### TRY IT
In the material below, some lines carry "POOLq". Copy each such line.

### DATASET
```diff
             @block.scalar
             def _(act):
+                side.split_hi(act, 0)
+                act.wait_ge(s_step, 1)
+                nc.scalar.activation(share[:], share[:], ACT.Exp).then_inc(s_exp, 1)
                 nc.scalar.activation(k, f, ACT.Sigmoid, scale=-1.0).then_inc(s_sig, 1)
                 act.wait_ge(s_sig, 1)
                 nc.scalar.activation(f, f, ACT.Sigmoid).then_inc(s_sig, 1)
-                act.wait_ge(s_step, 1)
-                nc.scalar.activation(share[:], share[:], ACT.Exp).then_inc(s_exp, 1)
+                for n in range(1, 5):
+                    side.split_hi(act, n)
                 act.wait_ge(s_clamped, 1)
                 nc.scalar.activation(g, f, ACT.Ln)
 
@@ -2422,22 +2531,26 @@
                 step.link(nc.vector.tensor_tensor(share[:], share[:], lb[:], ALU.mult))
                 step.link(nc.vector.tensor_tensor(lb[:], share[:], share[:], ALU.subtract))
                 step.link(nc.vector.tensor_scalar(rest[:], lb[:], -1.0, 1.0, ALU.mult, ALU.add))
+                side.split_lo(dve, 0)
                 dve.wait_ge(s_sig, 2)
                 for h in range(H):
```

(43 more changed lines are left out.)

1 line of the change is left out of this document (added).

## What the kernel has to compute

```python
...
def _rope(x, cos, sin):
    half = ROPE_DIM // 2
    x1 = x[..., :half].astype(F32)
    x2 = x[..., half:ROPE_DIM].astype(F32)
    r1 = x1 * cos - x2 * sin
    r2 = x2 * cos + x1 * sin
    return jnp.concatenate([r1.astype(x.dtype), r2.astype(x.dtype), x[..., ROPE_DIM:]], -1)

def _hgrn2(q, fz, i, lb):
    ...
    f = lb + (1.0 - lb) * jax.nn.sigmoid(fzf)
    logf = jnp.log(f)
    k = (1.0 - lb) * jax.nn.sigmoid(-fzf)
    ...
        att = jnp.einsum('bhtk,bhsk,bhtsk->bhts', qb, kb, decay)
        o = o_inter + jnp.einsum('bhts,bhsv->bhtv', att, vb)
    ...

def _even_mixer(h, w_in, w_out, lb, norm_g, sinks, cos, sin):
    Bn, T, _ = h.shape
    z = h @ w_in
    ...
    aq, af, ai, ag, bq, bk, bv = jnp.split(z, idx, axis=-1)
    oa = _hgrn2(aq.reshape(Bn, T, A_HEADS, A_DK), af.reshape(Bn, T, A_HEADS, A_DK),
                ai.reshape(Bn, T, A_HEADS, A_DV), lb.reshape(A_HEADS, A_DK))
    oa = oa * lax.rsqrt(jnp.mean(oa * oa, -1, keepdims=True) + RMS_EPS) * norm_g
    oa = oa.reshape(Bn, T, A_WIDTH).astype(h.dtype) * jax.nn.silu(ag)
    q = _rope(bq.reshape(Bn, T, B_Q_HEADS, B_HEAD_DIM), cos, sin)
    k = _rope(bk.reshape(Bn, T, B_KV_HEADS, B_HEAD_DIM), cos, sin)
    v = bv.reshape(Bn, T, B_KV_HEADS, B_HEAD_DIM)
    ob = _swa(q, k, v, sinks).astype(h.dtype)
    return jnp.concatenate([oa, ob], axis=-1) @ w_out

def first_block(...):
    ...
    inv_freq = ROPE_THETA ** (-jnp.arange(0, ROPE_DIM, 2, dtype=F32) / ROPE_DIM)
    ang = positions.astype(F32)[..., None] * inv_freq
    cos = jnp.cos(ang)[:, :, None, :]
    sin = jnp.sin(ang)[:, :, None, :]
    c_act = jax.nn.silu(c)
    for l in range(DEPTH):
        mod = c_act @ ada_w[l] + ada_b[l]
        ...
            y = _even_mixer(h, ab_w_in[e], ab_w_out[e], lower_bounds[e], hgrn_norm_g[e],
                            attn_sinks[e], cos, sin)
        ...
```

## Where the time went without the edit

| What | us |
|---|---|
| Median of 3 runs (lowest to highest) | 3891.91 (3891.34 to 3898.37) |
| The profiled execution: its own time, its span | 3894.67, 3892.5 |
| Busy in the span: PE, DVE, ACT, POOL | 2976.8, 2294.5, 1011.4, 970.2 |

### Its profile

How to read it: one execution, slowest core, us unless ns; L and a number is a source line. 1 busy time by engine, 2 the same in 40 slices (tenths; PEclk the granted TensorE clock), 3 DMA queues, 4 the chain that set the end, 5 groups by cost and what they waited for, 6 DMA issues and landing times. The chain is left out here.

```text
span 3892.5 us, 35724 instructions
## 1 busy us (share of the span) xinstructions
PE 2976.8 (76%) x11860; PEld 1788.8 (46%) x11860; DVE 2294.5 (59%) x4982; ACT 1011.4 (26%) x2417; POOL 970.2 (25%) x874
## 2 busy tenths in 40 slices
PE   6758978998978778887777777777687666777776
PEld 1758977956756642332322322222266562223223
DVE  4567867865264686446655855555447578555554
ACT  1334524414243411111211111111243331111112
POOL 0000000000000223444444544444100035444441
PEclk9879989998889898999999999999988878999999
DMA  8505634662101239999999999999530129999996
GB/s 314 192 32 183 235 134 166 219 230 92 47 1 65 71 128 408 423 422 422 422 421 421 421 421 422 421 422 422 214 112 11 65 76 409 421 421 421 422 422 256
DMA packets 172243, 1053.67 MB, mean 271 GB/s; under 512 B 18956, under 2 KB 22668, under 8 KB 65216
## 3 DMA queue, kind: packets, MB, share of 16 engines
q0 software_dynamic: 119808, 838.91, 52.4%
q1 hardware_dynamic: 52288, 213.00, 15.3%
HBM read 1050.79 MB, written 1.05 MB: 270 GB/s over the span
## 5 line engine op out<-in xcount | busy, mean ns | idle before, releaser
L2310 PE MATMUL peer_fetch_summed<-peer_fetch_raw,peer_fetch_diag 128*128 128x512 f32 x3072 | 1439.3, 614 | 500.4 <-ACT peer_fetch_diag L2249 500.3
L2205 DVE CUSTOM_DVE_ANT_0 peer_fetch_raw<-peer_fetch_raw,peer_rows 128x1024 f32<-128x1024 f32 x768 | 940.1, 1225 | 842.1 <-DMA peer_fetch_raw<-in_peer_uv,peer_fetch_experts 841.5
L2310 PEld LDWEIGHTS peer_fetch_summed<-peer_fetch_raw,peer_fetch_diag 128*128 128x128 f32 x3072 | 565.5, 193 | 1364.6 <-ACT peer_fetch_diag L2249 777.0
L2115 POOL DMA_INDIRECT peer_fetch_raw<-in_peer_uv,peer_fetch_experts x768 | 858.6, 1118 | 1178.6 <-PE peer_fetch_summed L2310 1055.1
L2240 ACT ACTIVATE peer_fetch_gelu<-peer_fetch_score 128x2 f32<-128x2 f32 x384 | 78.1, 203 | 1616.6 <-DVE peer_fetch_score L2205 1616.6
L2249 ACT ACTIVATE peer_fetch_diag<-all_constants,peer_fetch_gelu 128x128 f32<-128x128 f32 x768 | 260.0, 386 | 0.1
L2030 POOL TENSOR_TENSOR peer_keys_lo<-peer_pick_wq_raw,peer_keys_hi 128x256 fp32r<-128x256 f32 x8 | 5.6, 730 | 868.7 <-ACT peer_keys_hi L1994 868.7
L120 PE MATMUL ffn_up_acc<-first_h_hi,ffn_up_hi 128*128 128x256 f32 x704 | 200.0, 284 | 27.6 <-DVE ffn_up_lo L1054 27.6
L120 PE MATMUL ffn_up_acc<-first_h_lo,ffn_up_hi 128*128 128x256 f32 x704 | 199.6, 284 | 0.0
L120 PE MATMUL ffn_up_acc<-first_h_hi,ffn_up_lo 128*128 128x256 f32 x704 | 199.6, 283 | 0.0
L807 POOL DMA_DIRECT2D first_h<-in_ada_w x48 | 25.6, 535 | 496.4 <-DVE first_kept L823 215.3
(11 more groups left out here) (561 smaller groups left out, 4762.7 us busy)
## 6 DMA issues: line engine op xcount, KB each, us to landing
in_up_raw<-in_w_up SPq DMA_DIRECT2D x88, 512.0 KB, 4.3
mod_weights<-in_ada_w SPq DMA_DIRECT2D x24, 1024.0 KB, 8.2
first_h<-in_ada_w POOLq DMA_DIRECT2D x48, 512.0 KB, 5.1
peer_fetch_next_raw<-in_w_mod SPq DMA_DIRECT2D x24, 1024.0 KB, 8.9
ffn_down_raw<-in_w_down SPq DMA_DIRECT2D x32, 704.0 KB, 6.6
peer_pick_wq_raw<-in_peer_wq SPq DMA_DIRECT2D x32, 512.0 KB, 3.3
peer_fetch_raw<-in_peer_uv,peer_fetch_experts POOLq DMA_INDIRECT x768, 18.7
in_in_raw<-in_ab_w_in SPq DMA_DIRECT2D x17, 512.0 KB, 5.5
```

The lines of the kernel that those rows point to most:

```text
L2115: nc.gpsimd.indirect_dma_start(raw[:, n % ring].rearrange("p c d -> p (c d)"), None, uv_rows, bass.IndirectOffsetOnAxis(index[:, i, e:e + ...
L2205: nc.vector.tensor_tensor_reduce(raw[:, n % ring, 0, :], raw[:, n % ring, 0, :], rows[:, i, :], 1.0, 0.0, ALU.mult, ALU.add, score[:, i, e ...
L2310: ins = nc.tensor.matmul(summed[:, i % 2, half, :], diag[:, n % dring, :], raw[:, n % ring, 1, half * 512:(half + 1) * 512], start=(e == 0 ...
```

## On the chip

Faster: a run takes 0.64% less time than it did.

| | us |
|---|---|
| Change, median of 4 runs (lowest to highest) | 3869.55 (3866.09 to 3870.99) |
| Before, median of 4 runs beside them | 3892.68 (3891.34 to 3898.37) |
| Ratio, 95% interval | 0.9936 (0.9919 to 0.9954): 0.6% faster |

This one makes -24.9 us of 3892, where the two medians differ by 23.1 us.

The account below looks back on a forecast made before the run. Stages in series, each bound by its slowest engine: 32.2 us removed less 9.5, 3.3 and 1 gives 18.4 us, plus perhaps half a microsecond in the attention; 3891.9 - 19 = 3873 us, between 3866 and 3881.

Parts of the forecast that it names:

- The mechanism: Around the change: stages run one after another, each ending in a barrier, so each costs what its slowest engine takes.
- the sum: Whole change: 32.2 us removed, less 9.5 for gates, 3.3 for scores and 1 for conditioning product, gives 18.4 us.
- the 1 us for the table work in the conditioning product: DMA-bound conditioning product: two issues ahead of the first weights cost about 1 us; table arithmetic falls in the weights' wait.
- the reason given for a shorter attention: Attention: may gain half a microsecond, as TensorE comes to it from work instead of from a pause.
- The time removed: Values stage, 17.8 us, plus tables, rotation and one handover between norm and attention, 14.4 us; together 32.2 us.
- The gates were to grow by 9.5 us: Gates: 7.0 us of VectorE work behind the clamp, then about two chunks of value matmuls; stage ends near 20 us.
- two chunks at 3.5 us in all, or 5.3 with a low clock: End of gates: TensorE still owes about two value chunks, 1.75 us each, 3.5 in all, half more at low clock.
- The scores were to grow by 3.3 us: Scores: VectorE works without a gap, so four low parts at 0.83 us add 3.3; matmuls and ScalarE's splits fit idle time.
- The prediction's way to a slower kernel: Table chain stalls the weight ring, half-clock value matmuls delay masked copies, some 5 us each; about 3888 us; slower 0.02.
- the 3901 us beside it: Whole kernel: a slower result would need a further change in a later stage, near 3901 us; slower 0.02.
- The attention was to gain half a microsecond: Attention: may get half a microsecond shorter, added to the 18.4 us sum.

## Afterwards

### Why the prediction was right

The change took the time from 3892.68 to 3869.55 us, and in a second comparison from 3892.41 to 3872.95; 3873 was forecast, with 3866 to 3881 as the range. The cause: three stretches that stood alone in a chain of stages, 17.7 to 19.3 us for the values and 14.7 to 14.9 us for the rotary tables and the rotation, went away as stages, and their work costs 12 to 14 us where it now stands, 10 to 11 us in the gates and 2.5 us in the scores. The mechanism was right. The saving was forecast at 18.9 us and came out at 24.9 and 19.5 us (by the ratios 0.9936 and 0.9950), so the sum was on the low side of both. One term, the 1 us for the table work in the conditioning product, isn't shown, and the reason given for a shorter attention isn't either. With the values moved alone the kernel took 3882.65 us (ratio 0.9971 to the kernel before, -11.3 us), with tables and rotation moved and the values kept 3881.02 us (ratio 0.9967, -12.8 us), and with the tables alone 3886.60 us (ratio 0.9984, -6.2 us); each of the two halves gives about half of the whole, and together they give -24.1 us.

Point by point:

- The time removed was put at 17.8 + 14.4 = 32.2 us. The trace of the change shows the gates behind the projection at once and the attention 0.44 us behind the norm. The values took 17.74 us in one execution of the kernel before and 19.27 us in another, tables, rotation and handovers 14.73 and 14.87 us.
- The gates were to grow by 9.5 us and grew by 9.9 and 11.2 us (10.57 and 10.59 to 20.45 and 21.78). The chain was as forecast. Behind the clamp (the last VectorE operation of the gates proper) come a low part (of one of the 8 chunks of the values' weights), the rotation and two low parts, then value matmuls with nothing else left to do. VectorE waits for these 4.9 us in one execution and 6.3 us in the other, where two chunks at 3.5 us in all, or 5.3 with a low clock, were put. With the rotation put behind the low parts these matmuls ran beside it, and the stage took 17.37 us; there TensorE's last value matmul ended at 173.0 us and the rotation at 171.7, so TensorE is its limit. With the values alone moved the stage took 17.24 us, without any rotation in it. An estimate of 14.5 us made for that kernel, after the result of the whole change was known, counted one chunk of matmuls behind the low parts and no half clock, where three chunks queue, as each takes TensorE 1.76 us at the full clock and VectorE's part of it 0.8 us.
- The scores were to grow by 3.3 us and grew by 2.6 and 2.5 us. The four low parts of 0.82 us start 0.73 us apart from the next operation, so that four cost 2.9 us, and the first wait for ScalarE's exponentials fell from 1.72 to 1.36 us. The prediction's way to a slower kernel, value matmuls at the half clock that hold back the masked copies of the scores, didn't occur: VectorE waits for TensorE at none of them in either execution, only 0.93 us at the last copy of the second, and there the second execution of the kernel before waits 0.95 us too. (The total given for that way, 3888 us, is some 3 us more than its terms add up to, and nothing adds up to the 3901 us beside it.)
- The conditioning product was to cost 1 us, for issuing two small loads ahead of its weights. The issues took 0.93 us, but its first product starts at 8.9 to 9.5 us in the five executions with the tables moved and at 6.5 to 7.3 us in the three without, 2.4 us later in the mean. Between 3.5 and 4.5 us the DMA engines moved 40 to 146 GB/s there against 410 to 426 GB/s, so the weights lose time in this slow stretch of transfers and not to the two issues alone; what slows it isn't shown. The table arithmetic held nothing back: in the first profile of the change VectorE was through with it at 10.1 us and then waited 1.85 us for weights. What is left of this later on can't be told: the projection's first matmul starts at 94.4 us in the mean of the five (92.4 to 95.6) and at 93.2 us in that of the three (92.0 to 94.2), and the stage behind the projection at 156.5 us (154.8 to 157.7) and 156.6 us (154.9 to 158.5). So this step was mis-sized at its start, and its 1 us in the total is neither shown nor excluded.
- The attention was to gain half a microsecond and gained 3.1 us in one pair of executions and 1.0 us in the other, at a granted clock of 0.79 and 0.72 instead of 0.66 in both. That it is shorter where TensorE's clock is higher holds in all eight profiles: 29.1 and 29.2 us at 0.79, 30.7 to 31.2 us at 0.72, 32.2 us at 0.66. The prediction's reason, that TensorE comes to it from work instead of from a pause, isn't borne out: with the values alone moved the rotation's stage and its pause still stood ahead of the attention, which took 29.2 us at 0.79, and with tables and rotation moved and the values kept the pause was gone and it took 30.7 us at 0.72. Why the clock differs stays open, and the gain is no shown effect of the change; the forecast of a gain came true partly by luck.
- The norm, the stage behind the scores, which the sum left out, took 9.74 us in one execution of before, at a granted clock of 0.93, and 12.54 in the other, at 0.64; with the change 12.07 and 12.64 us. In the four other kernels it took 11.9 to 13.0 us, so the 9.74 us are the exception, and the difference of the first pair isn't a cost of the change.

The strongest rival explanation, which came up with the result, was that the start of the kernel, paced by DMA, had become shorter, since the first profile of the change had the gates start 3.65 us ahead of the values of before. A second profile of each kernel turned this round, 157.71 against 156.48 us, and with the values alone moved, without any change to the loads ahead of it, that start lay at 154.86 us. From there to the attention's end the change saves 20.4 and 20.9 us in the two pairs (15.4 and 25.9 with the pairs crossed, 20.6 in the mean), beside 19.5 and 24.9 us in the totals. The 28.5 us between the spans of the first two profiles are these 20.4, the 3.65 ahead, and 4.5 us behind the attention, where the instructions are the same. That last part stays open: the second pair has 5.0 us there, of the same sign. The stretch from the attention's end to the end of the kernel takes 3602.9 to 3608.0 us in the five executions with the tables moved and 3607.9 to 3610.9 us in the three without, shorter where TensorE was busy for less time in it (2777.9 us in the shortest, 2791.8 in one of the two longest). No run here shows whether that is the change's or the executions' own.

### OUTPUT
first_h<-in_ada_w POOLq DMA_DIRECT2D x48, 512.0 KB, 5.1
peer_fetch_raw<-in_peer_uv,peer_fetch_experts POOLq DMA_INDIRECT x768, 18.7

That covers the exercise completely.